[Opening Source information section]
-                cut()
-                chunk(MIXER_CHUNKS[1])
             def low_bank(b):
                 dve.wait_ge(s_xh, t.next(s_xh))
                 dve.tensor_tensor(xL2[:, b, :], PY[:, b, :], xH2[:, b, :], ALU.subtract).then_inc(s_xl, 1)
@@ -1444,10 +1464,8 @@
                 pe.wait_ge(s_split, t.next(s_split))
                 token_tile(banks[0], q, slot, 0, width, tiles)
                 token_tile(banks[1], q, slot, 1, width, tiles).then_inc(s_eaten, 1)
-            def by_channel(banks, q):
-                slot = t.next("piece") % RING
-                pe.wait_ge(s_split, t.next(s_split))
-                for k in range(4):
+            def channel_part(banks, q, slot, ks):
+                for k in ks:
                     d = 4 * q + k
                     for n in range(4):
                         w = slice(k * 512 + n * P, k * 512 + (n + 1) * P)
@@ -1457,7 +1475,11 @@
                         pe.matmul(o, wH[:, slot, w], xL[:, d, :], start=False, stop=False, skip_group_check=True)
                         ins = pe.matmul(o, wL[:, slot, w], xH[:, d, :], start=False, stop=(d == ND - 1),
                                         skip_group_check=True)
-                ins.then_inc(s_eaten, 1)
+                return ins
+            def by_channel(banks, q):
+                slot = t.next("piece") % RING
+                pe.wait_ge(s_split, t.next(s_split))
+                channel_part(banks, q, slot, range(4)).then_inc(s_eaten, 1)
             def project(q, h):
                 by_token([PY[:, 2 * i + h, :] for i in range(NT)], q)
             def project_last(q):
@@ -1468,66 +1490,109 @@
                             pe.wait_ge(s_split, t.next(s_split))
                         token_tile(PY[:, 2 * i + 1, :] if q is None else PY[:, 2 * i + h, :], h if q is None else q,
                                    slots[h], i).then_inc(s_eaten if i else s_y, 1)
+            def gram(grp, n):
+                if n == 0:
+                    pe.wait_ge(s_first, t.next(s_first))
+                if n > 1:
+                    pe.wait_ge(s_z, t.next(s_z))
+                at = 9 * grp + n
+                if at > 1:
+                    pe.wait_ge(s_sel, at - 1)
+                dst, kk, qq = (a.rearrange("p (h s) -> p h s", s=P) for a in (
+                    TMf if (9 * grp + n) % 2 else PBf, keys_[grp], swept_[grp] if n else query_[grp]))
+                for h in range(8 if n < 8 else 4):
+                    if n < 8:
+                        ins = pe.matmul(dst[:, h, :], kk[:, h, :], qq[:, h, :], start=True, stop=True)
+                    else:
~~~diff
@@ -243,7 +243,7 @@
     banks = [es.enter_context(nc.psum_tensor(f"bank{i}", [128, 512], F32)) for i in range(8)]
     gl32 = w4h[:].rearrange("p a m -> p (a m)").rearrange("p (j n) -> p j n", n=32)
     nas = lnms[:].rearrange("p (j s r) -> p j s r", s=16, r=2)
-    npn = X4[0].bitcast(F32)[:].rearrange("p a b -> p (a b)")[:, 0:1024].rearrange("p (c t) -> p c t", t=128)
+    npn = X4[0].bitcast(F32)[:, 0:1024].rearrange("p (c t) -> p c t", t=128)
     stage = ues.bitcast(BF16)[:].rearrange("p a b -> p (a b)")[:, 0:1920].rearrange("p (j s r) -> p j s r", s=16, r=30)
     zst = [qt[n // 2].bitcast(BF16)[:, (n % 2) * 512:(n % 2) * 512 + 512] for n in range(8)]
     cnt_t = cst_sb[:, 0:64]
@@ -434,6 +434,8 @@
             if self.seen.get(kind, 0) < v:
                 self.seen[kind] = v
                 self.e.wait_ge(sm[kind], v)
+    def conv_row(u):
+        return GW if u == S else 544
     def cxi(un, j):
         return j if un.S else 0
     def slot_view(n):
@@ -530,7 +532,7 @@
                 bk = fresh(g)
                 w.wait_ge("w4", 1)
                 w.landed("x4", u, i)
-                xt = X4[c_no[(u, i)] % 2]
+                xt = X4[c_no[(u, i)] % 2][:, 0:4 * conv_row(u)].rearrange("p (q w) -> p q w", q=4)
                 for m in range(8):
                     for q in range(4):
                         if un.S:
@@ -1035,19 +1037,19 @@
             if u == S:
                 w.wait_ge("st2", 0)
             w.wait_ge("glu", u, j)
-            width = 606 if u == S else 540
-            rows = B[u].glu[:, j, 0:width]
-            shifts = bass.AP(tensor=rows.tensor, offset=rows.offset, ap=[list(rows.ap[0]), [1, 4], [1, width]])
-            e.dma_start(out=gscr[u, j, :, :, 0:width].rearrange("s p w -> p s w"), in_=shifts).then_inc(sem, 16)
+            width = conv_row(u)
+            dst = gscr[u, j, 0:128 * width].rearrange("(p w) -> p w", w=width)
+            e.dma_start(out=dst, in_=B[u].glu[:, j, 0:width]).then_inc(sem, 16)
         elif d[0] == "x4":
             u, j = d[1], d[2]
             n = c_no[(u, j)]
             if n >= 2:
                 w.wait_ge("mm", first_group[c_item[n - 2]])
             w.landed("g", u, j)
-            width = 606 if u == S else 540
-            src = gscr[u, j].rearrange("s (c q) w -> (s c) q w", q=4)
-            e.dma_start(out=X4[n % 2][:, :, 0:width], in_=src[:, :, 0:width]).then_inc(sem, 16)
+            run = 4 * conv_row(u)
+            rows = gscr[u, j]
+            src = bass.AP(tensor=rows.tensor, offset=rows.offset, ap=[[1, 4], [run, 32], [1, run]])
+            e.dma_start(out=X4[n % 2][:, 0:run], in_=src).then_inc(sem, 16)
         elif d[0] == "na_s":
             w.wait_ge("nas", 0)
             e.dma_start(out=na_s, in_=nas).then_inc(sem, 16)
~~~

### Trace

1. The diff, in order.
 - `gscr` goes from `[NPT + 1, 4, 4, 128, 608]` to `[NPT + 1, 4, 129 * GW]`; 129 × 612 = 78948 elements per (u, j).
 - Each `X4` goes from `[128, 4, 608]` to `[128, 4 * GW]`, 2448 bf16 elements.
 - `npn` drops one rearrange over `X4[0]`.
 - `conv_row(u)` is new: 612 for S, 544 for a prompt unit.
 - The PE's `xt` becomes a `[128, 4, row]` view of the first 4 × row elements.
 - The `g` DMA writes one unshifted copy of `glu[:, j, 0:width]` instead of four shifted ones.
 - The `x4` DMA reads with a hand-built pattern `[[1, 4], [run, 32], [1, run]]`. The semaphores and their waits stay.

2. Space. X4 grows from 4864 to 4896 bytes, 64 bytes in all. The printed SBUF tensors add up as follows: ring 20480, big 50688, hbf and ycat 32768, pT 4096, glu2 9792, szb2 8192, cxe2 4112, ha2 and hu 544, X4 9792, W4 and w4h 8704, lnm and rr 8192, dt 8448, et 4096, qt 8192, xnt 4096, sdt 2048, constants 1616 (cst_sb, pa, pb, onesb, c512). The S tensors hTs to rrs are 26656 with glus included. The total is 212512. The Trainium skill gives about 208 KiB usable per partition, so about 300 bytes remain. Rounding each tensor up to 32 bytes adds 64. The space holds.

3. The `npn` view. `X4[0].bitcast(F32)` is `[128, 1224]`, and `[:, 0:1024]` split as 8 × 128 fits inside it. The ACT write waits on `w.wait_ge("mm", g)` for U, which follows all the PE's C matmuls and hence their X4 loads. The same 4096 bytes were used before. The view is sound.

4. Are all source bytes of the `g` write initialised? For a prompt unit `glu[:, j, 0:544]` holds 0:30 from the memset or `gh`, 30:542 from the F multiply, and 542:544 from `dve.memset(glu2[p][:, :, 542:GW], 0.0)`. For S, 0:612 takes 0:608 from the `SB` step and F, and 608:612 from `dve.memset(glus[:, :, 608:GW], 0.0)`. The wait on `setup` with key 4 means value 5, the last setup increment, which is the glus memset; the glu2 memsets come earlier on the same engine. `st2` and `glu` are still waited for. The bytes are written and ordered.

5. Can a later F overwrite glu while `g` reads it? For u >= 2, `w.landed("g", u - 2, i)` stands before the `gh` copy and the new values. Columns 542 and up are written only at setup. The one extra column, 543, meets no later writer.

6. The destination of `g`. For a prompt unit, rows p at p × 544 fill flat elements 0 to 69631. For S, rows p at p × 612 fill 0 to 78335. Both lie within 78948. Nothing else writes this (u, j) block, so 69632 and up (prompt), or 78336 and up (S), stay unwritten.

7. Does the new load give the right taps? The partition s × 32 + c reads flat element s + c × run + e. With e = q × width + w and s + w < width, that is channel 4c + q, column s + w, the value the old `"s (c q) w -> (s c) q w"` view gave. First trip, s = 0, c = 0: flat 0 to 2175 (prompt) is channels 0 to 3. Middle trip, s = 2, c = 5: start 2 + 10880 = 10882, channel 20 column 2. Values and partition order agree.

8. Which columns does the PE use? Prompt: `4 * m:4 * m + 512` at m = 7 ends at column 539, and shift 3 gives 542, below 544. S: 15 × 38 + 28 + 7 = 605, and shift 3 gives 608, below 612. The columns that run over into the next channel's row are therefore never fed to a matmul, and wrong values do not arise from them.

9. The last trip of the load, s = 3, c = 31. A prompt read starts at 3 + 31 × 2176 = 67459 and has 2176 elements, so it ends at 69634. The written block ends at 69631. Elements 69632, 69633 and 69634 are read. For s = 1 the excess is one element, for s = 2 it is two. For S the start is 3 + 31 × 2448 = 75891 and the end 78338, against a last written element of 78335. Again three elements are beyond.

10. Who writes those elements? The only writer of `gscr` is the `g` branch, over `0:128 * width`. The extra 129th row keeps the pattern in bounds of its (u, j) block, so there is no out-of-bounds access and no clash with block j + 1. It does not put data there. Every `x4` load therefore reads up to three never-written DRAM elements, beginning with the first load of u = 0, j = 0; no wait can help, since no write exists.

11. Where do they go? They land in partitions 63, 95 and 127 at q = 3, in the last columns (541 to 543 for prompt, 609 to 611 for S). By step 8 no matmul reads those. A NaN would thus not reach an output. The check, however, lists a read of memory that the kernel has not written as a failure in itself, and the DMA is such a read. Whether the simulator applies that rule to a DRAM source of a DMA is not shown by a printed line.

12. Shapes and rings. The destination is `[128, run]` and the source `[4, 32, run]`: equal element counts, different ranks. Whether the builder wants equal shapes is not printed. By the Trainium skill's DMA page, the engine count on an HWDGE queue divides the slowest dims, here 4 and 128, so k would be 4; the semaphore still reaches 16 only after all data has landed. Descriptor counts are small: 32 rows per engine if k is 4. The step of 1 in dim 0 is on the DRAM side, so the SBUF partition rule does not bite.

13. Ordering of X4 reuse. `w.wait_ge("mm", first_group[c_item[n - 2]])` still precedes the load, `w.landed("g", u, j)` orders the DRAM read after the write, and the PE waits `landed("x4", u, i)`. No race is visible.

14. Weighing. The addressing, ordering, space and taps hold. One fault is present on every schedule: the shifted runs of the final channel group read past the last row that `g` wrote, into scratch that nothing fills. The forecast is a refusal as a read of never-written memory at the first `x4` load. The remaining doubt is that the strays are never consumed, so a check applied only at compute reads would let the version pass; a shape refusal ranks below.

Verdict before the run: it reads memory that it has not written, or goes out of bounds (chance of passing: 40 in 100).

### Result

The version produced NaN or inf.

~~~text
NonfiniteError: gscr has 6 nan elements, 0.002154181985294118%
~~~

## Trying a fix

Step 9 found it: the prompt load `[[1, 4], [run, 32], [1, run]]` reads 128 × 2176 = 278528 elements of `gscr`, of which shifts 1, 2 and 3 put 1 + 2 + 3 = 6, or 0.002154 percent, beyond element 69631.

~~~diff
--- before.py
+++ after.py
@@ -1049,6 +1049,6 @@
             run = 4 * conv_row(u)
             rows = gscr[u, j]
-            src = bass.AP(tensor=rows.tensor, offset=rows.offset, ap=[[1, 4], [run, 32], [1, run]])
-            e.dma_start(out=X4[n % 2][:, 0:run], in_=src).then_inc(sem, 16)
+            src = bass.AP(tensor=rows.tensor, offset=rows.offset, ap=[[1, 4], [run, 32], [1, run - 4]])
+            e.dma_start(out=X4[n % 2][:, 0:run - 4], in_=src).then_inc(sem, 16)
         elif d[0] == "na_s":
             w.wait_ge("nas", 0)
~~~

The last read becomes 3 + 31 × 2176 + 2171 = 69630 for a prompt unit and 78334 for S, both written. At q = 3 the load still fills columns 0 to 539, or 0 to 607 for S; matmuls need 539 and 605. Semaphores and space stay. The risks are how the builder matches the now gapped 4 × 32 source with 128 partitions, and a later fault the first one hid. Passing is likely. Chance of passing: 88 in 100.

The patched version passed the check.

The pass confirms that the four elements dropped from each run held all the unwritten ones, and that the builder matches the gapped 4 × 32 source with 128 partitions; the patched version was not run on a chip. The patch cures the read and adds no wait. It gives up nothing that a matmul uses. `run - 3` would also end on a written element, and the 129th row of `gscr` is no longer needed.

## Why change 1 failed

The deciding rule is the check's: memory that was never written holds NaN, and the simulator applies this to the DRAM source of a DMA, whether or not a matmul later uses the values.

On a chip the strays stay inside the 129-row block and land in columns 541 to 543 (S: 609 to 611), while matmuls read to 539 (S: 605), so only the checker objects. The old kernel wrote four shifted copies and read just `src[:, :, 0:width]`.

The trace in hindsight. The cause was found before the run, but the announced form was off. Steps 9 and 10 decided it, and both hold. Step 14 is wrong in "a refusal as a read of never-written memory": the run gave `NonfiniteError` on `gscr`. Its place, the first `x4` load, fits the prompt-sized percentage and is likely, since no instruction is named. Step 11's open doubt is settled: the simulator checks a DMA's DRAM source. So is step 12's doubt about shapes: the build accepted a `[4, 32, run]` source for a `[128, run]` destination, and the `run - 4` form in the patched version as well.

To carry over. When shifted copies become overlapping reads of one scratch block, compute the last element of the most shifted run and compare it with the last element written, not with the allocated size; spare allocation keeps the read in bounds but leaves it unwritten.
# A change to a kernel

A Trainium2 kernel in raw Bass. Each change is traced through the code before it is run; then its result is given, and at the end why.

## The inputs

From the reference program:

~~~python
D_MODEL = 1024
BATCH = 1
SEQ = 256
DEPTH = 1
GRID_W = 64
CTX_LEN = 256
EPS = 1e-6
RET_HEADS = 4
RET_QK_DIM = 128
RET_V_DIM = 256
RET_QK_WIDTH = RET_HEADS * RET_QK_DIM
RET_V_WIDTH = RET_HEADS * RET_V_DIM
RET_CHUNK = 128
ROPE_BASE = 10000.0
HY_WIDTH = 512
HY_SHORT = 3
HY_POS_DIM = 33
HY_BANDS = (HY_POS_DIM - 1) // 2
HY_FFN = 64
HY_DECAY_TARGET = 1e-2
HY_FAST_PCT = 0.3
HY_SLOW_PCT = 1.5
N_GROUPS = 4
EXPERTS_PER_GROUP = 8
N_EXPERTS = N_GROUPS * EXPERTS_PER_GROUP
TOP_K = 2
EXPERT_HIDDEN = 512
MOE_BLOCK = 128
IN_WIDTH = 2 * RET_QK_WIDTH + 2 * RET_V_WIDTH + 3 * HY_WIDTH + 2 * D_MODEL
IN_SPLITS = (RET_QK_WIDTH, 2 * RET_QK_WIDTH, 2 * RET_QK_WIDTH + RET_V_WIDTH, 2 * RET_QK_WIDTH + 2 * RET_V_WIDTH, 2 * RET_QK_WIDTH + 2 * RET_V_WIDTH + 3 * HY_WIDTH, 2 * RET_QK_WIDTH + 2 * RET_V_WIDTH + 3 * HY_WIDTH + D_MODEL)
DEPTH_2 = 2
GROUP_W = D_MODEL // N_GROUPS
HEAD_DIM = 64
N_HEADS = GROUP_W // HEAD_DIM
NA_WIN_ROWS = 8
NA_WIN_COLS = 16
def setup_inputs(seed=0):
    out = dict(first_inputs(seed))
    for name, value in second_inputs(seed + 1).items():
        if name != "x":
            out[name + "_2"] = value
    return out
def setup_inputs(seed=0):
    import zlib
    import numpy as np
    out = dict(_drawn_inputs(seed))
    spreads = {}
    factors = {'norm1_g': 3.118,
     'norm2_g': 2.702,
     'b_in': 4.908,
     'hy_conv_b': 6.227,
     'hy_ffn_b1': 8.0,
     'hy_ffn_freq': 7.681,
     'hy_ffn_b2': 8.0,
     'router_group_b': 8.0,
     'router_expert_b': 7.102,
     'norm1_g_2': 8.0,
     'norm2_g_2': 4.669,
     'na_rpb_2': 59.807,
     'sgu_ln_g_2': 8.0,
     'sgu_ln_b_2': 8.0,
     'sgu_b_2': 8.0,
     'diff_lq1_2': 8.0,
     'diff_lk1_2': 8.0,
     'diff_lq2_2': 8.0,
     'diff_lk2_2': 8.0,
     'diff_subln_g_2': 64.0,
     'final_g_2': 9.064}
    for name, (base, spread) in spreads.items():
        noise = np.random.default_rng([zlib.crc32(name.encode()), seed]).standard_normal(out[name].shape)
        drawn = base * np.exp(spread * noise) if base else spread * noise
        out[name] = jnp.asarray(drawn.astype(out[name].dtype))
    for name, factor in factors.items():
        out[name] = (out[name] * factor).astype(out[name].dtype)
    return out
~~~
[Closing Source information section]
Exercise goal:
Repeat, character for character, the lines of the material above from the line with "drops one rearrange" through the line with "their waits stay.".

Result below:
 - `npn` drops one rearrange over `X4[0]`.
 - `conv_row(u)` is new: 612 for S, 544 for a prompt unit.
 - The PE's `xt` becomes a `[128, 4, row]` view of the first 4 × row elements.
 - The `g` DMA writes one unshifted copy of `glu[:, j, 0:width]` instead of four shifted ones.
 - The `x4` DMA reads with a hand-built pattern `[[1, 4], [run, 32], [1, run]]`. The semaphores and their waits stay.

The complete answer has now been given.